Required action:
Below are the records; copy exactly the stretch from the line containing "- Hunk 4 moves" through the line containing "writes tile k.", both ends included, and nothing else.

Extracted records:
========

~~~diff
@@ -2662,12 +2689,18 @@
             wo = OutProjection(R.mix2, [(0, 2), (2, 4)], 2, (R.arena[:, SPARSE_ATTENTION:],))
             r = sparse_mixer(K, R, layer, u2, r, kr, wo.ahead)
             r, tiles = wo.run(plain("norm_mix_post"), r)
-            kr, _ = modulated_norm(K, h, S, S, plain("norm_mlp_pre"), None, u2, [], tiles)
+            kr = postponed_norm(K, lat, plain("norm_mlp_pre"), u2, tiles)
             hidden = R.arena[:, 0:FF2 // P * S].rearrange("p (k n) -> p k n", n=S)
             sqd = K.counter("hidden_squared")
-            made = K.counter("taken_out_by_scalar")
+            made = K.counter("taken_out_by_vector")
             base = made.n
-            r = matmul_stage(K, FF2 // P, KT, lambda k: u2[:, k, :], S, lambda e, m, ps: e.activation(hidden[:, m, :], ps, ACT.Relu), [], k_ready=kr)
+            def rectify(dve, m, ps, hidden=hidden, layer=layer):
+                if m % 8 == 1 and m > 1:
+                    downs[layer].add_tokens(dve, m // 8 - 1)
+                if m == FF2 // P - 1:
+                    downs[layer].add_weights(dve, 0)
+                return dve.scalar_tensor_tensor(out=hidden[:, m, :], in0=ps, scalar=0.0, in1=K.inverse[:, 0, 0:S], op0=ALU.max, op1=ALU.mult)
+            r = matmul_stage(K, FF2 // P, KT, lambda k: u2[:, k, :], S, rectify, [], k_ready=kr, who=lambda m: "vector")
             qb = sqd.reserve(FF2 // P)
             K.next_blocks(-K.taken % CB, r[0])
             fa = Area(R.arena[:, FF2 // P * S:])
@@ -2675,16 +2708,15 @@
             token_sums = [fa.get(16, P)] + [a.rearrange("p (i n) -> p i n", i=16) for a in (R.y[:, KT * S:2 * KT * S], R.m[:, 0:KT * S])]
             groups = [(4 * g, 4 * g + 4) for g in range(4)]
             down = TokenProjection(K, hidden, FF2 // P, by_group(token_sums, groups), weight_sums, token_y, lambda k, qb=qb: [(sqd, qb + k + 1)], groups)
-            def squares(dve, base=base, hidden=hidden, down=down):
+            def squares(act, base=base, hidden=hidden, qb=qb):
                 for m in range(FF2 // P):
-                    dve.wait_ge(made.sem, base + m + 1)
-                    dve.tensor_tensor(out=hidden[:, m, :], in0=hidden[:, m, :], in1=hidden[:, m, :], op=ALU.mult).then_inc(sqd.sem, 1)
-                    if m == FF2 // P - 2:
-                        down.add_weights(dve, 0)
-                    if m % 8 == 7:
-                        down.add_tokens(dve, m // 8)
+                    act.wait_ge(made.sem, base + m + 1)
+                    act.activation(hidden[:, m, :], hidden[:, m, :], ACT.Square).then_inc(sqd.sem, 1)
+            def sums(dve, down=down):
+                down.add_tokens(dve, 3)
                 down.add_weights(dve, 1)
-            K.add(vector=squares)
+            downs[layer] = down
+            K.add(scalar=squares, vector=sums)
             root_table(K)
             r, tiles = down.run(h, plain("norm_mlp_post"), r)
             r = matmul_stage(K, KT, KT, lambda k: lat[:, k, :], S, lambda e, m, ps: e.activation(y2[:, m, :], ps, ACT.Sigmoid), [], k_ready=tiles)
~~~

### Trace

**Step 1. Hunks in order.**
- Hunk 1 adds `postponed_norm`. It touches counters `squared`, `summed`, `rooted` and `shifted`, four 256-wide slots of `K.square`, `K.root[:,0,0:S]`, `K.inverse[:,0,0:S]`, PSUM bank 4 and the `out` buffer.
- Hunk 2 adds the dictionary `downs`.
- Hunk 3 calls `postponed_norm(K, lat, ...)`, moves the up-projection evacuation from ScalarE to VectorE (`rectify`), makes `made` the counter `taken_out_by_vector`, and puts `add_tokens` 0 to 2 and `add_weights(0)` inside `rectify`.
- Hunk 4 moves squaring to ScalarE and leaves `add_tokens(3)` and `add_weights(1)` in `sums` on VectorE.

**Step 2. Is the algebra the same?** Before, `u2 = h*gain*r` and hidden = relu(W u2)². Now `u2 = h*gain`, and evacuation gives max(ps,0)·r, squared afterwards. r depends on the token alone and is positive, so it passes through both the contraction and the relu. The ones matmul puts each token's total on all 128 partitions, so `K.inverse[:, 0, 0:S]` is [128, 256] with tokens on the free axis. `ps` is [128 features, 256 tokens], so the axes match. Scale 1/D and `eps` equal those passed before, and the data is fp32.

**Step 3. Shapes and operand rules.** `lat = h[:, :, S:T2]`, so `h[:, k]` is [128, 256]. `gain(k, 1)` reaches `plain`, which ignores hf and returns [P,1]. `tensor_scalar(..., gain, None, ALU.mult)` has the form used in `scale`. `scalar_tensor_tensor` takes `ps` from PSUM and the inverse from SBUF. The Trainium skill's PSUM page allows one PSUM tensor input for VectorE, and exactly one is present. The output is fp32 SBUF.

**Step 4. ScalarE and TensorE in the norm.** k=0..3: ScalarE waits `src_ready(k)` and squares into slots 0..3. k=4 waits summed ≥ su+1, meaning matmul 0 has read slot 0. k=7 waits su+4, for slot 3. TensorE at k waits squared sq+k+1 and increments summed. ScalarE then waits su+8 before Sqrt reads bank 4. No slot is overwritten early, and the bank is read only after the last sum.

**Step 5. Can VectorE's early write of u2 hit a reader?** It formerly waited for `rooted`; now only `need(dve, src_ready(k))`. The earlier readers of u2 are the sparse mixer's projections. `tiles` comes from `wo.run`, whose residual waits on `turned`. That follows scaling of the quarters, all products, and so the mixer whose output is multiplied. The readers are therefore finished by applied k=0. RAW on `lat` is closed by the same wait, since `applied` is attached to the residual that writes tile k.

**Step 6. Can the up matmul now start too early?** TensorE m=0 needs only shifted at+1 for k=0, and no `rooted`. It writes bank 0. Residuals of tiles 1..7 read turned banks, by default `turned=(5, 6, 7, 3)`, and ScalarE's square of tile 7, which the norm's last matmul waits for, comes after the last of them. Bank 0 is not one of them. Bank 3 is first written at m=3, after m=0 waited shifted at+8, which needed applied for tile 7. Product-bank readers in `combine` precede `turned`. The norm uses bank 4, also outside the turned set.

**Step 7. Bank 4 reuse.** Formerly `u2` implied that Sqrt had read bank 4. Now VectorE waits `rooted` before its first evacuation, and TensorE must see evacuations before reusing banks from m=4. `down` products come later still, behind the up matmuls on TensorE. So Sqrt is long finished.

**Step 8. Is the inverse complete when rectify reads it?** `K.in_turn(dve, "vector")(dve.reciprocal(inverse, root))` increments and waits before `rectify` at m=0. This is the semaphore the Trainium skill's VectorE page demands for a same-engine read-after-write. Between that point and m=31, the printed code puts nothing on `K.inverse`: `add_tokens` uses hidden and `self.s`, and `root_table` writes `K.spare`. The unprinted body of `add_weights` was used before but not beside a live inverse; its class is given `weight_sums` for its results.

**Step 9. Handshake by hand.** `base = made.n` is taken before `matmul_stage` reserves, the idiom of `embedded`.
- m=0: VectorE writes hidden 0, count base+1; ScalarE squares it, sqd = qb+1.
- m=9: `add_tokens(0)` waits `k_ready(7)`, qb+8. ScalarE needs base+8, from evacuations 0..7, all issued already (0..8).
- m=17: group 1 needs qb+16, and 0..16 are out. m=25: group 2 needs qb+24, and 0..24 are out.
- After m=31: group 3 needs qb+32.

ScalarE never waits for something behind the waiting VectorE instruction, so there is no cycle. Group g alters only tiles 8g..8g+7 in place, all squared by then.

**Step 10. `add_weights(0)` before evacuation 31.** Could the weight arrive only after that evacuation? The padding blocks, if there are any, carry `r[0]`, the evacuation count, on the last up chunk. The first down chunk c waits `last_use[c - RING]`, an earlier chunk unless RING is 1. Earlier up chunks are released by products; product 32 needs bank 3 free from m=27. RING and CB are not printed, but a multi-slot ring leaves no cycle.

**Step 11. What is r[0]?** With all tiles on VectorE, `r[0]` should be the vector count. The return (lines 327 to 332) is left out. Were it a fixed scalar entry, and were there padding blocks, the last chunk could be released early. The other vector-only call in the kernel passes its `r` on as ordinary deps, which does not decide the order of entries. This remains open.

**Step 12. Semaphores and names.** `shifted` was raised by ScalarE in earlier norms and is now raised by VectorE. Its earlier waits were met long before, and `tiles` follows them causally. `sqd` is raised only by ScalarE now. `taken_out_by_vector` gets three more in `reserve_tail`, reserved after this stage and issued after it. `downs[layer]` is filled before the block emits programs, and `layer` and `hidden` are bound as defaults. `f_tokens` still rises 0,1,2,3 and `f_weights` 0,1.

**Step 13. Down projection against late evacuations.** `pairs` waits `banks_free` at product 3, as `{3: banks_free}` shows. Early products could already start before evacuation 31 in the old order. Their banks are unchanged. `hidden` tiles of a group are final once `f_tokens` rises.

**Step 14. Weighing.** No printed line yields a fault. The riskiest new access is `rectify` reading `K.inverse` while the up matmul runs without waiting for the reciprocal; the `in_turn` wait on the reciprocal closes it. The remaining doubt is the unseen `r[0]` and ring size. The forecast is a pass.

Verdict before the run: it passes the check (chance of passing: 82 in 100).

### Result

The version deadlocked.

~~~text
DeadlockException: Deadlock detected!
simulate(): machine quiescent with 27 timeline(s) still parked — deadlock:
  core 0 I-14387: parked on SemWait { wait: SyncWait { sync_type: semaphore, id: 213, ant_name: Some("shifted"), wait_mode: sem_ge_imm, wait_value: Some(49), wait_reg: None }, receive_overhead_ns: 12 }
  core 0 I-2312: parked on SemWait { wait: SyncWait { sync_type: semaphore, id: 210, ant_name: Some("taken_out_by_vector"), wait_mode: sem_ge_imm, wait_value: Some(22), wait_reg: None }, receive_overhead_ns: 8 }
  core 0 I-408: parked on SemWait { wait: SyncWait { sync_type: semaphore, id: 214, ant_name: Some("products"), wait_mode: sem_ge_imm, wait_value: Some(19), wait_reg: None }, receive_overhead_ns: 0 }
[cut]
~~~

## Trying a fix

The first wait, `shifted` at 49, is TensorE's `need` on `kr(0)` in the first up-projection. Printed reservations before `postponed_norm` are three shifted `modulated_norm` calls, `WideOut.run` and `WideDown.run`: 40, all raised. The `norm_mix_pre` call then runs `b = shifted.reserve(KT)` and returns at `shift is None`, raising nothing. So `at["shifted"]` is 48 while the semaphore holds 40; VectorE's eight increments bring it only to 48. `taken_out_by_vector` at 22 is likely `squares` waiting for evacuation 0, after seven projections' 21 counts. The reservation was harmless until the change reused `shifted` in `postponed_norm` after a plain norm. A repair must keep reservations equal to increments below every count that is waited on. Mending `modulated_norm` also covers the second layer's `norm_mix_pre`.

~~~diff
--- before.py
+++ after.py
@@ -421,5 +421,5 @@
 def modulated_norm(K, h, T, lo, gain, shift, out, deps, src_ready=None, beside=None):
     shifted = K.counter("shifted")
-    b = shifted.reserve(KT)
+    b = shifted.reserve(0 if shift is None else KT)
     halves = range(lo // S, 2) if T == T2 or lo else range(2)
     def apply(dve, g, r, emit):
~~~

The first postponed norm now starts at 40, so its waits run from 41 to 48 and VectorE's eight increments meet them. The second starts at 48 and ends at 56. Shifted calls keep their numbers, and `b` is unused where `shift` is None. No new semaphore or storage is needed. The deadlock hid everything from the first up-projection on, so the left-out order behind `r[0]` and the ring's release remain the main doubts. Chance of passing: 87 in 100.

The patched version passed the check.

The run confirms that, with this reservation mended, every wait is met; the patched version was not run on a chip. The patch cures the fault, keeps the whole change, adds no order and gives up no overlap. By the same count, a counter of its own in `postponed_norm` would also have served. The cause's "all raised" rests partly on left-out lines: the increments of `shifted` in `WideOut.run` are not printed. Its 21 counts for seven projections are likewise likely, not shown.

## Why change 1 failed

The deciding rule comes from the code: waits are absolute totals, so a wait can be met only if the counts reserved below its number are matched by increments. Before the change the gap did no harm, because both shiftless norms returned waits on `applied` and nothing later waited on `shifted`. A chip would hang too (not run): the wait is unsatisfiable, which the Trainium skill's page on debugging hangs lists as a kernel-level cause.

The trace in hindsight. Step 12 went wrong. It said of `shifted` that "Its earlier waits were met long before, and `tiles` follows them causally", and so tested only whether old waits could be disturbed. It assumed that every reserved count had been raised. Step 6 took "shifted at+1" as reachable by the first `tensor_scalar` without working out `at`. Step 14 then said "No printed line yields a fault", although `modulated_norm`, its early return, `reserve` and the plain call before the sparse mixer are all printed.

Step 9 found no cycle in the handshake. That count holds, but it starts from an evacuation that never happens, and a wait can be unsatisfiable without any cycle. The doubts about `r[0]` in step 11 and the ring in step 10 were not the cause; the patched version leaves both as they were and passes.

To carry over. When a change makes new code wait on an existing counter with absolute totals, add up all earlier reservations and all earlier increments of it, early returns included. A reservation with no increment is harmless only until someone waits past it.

========

Response area:
- Hunk 4 moves squaring to ScalarE and leaves `add_tokens(3)` and `add_weights(1)` in `sums` on VectorE.

**Step 2. Is the algebra the same?** Before, `u2 = h*gain*r` and hidden = relu(W u2)². Now `u2 = h*gain`, and evacuation gives max(ps,0)·r, squared afterwards. r depends on the token alone and is positive, so it passes through both the contraction and the relu. The ones matmul puts each token's total on all 128 partitions, so `K.inverse[:, 0, 0:S]` is [128, 256] with tokens on the free axis. `ps` is [128 features, 256 tokens], so the axes match. Scale 1/D and `eps` equal those passed before, and the data is fp32.

**Step 3. Shapes and operand rules.** `lat = h[:, :, S:T2]`, so `h[:, k]` is [128, 256]. `gain(k, 1)` reaches `plain`, which ignores hf and returns [P,1]. `tensor_scalar(..., gain, None, ALU.mult)` has the form used in `scale`. `scalar_tensor_tensor` takes `ps` from PSUM and the inverse from SBUF. The Trainium skill's PSUM page allows one PSUM tensor input for VectorE, and exactly one is present. The output is fp32 SBUF.

**Step 4. ScalarE and TensorE in the norm.** k=0..3: ScalarE waits `src_ready(k)` and squares into slots 0..3. k=4 waits summed ≥ su+1, meaning matmul 0 has read slot 0. k=7 waits su+4, for slot 3. TensorE at k waits squared sq+k+1 and increments summed. ScalarE then waits su+8 before Sqrt reads bank 4. No slot is overwritten early, and the bank is read only after the last sum.

**Step 5. Can VectorE's early write of u2 hit a reader?** It formerly waited for `rooted`; now only `need(dve, src_ready(k))`. The earlier readers of u2 are the sparse mixer's projections. `tiles` comes from `wo.run`, whose residual waits on `turned`. That follows scaling of the quarters, all products, and so the mixer whose output is multiplied. The readers are therefore finished by applied k=0. RAW on `lat` is closed by the same wait, since `applied` is attached to the residual that writes tile k.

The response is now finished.